What the task requires
Count the lines that contain the string "noise" in the records beneath, and respond with the number only.

** Opening Data supplied block **

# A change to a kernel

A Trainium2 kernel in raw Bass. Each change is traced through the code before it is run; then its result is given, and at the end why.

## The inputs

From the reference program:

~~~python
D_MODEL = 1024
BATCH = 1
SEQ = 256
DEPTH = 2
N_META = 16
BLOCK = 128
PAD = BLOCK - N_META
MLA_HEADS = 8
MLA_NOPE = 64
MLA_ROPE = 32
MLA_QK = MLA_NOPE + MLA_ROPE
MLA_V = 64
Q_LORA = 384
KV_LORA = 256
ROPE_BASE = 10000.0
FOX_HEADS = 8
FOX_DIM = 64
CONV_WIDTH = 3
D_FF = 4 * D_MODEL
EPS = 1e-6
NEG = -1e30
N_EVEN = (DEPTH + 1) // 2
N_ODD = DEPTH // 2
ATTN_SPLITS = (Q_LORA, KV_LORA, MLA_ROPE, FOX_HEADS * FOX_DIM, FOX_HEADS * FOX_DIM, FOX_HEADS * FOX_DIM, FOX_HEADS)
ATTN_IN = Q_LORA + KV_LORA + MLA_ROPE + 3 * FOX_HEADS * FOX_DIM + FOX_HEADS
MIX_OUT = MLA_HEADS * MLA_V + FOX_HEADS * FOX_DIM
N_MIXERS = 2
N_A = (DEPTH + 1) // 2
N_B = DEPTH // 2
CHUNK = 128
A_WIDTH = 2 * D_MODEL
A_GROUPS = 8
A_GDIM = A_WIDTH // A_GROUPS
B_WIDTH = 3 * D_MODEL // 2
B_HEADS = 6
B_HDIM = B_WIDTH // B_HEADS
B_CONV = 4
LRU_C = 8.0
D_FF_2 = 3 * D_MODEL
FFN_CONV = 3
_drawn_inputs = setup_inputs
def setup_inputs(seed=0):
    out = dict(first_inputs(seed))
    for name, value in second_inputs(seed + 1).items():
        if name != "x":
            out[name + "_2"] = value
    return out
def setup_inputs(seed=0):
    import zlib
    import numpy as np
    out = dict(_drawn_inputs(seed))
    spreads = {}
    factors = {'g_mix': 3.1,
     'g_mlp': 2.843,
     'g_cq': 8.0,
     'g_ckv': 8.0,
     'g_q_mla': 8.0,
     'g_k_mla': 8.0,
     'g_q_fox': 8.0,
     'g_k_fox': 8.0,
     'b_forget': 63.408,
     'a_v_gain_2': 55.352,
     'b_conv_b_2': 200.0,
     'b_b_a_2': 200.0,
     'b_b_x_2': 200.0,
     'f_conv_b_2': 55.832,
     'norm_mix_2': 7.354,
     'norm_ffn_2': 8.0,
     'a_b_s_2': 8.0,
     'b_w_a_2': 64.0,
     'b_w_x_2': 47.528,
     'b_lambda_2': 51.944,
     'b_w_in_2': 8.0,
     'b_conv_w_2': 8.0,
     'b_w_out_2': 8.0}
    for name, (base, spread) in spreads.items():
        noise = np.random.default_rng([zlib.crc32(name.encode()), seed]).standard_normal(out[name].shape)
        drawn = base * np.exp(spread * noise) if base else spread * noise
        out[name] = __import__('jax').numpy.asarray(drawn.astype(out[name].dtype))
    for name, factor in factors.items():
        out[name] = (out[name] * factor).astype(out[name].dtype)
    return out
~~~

** Closing Data supplied block **

Output
2